[Data extract — start]

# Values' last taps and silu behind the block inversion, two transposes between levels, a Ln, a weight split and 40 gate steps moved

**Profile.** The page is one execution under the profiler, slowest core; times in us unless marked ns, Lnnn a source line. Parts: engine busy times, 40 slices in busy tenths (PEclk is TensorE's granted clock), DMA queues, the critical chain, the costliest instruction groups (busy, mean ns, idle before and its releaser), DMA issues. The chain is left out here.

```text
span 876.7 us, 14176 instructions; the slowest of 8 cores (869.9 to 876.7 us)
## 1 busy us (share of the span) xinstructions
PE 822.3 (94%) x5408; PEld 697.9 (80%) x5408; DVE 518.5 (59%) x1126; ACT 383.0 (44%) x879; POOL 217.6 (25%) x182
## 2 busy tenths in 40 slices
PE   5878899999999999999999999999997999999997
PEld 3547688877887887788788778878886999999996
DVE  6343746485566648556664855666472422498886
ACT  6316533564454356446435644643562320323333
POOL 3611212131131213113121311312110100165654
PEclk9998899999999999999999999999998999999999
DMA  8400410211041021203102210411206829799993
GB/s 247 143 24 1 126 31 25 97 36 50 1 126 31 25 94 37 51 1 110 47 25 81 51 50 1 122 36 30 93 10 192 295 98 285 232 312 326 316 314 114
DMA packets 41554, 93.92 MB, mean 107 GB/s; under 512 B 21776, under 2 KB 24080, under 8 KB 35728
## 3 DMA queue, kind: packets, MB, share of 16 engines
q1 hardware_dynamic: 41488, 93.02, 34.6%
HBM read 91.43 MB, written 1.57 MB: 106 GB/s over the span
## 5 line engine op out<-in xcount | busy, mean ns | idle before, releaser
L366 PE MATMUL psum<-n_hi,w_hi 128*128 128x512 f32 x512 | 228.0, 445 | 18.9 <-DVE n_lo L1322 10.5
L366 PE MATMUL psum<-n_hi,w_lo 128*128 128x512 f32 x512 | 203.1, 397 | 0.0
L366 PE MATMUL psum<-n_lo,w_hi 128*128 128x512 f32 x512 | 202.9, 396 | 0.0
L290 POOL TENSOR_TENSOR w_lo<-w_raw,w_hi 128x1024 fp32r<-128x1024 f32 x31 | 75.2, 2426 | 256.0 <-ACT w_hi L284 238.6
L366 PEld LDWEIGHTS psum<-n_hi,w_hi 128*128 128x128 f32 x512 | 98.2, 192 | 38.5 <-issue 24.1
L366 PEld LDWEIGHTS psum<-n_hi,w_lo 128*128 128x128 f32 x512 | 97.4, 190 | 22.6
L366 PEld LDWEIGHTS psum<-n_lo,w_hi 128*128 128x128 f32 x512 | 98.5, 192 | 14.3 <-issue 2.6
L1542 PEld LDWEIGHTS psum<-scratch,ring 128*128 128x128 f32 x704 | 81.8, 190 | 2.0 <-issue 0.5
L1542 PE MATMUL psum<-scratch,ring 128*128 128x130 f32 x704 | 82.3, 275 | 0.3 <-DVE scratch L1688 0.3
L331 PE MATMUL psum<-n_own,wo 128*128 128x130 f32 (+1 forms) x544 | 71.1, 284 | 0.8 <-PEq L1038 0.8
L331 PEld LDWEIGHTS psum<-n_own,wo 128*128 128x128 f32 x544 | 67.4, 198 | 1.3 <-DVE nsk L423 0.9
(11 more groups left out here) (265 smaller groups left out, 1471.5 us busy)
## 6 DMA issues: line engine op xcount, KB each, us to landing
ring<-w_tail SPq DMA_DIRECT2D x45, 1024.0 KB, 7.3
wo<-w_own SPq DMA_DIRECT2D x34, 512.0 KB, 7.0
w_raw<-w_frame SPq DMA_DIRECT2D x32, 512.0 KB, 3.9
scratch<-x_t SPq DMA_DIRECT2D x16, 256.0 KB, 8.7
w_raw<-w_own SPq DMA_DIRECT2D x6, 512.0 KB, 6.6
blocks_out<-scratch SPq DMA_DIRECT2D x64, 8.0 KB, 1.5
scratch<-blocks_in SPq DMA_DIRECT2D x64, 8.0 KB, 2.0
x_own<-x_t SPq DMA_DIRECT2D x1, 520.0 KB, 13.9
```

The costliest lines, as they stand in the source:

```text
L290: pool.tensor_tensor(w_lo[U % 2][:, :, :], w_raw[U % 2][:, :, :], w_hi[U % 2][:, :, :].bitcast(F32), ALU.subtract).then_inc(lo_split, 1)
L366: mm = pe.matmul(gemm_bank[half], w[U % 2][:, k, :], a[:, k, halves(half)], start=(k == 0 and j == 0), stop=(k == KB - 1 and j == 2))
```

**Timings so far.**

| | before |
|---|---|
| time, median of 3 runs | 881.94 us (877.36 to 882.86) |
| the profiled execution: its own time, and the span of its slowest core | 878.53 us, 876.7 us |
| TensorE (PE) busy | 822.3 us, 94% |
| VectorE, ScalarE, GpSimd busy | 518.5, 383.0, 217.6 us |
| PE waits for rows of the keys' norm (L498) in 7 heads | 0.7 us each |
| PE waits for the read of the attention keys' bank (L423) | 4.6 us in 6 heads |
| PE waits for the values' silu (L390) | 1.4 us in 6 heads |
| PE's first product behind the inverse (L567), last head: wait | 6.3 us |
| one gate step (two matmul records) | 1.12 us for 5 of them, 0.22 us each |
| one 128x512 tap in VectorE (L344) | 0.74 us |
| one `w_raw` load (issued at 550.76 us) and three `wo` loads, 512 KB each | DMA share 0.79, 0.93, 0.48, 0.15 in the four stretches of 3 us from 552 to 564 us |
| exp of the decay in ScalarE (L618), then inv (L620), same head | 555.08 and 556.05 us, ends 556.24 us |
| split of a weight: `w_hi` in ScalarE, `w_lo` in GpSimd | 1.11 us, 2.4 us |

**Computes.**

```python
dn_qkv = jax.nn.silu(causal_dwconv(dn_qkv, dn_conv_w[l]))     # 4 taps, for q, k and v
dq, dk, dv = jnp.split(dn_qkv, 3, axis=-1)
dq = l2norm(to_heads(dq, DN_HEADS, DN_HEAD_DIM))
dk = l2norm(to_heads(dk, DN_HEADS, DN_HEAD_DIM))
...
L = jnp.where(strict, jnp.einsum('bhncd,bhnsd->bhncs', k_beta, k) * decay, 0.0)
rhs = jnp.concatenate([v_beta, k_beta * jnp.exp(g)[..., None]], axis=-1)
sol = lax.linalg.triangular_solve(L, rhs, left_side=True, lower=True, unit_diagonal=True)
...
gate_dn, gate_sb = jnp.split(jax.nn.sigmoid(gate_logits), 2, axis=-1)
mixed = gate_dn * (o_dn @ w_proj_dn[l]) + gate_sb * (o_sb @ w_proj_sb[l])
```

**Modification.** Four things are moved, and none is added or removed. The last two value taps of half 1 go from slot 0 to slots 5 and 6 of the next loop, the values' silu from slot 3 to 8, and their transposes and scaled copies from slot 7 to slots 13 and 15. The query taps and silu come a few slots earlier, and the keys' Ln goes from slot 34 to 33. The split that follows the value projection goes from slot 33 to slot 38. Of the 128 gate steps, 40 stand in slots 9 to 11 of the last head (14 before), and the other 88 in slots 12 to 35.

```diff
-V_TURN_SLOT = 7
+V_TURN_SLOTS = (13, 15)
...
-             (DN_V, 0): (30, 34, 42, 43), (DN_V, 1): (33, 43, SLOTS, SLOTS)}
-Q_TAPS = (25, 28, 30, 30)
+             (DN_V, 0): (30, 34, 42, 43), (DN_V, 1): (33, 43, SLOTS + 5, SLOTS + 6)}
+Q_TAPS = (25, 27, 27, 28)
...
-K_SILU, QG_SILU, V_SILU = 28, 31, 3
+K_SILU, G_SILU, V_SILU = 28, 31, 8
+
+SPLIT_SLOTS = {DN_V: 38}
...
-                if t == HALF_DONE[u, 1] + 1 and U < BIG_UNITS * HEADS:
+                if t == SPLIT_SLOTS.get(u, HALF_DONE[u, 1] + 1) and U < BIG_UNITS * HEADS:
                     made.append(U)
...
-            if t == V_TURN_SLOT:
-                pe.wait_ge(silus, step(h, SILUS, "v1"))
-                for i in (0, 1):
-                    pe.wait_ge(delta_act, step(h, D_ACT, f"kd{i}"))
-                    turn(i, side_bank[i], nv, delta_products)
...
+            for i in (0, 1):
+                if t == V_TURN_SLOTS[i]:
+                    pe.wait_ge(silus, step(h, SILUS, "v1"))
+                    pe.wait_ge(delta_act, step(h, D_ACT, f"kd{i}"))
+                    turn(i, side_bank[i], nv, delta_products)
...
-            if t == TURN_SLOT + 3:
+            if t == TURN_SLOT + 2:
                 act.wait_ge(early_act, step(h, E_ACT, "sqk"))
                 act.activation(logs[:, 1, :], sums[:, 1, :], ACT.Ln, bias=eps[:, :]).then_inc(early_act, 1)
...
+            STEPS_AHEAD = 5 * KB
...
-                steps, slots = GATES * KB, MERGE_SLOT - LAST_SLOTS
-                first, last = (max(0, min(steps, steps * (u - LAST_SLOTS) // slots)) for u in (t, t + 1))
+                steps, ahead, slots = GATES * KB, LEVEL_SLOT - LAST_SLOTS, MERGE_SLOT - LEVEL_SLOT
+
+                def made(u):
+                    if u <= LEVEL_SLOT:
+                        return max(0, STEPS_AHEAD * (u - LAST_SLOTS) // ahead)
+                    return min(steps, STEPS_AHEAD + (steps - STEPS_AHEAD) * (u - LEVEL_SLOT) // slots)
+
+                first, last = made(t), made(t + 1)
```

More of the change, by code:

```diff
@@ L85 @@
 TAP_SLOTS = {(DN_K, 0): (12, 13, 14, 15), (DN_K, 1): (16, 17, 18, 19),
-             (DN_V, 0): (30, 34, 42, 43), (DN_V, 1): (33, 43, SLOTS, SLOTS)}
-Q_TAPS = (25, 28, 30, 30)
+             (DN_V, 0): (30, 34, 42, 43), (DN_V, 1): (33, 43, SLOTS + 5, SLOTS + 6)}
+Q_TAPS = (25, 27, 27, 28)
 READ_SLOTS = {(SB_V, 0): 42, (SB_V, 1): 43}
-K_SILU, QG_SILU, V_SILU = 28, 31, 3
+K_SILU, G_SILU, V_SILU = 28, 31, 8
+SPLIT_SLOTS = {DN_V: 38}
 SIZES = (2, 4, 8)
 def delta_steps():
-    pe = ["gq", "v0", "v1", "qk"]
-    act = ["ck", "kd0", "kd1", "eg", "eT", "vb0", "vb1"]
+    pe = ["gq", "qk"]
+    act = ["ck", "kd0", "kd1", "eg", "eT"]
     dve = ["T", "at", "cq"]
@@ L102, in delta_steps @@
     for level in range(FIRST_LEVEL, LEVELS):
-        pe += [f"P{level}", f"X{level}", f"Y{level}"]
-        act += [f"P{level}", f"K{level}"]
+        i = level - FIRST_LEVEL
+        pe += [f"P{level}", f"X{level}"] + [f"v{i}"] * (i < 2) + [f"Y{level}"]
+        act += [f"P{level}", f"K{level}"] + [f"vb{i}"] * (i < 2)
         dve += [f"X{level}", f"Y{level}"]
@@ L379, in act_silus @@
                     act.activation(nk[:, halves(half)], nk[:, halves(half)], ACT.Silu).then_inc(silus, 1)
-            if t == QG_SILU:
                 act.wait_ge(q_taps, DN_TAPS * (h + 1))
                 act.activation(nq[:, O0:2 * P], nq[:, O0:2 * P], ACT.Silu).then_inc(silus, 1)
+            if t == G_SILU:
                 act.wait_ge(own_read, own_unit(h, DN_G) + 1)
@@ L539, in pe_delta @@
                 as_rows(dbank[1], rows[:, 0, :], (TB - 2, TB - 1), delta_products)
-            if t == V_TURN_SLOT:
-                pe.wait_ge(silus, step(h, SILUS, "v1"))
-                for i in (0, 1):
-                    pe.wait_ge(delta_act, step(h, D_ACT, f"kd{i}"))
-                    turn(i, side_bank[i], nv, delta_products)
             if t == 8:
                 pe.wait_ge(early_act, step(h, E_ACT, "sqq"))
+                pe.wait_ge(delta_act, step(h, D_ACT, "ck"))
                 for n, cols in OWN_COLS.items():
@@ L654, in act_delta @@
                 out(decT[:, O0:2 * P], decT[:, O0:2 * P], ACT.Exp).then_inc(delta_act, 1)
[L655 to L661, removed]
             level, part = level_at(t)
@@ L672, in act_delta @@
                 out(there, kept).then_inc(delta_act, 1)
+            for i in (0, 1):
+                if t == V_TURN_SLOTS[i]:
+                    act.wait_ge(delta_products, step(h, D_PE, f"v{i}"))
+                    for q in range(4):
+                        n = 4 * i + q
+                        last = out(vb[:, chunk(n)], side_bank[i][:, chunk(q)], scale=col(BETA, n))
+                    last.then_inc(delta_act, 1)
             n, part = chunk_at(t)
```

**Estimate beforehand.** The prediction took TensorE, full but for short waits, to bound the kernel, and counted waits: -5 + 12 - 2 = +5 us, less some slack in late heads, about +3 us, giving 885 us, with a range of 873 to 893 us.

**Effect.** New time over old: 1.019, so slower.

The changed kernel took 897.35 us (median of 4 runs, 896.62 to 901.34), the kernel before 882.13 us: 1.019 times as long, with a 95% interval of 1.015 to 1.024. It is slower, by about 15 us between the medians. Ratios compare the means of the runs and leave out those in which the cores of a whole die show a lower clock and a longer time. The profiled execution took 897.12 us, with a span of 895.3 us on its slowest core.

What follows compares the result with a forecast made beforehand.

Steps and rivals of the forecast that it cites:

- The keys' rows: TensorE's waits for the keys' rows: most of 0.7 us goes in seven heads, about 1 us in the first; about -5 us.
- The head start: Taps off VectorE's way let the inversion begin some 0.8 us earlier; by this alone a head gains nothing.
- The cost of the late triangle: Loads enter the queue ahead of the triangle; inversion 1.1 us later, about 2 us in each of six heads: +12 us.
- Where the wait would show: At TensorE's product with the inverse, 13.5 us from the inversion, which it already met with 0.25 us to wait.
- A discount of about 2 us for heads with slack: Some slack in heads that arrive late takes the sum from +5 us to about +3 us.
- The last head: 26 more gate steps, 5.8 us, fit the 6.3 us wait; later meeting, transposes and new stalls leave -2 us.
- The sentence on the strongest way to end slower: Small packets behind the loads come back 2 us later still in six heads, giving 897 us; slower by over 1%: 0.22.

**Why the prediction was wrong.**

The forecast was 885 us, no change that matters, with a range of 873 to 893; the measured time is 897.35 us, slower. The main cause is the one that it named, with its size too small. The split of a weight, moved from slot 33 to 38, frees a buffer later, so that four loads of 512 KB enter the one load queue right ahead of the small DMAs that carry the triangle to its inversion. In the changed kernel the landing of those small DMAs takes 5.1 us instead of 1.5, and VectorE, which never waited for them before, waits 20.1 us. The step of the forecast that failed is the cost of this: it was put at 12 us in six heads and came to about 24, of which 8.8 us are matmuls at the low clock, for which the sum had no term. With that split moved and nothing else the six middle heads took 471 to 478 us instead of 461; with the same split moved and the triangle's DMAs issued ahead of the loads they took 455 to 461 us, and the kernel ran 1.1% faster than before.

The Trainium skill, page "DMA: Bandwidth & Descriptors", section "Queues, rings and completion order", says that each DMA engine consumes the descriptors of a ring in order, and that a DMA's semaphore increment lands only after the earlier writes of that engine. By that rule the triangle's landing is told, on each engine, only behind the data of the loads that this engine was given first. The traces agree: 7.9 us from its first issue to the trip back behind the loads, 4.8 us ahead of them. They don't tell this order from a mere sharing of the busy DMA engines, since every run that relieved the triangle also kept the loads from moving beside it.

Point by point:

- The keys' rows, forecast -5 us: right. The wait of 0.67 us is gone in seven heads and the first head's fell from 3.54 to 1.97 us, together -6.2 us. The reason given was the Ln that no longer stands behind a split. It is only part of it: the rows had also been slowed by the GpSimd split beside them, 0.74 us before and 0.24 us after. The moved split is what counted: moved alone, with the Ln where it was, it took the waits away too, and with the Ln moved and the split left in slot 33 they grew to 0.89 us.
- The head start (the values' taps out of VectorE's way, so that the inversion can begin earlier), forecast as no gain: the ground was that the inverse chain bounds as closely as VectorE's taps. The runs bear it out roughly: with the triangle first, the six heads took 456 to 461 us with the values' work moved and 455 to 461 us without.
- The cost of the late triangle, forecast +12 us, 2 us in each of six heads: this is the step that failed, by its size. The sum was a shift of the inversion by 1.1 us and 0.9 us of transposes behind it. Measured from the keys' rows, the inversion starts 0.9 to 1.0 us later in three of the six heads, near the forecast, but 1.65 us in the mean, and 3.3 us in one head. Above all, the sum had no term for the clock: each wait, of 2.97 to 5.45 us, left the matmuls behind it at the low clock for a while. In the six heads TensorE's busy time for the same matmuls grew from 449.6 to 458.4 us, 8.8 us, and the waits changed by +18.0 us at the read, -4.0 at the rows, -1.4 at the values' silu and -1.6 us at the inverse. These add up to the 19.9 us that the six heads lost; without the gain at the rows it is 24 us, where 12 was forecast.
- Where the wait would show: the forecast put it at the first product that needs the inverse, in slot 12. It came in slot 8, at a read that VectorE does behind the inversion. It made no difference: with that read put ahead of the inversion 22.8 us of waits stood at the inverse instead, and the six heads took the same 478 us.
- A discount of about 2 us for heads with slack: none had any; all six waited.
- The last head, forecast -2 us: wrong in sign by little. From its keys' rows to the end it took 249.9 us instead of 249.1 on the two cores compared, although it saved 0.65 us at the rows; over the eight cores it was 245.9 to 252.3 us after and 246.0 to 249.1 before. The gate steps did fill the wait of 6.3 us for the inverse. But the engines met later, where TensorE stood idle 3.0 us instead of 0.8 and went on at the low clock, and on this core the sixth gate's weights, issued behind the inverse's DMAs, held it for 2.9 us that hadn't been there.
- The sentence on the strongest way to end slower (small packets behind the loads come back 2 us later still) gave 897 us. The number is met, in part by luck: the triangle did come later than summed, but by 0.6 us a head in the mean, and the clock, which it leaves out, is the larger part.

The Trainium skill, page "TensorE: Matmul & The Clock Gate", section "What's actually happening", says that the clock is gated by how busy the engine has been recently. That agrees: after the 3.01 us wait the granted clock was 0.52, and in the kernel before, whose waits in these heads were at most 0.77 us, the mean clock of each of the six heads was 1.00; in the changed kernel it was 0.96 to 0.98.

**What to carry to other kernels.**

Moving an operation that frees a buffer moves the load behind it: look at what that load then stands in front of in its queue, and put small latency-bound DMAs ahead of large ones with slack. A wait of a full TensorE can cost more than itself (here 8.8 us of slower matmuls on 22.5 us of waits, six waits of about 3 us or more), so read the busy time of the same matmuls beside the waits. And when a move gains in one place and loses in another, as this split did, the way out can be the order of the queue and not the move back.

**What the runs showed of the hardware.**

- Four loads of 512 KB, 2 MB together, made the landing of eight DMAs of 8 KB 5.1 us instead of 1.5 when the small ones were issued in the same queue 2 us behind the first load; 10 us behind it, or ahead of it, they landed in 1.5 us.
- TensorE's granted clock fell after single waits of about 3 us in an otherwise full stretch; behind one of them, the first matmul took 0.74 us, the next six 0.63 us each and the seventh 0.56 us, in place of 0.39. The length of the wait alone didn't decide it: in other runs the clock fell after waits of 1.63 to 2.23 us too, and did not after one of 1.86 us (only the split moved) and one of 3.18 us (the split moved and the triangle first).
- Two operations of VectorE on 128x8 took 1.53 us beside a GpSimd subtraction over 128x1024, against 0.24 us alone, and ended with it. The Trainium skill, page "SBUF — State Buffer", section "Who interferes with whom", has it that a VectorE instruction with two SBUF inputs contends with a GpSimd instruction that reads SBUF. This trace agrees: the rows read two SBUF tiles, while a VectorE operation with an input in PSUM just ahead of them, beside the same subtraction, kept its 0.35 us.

[Data extract — finish]

In which lines of the records does the word "slices" appear? Copy each of them.

**Profile.** The page is one execution under the profiler, slowest core; times in us unless marked ns, Lnnn a source line. Parts: engine busy times, 40 slices in busy tenths (PEclk is TensorE's granted clock), DMA queues, the critical chain, the costliest instruction groups (busy, mean ns, idle before and its releaser), DMA issues. The chain is left out here.
## 2 busy tenths in 40 slices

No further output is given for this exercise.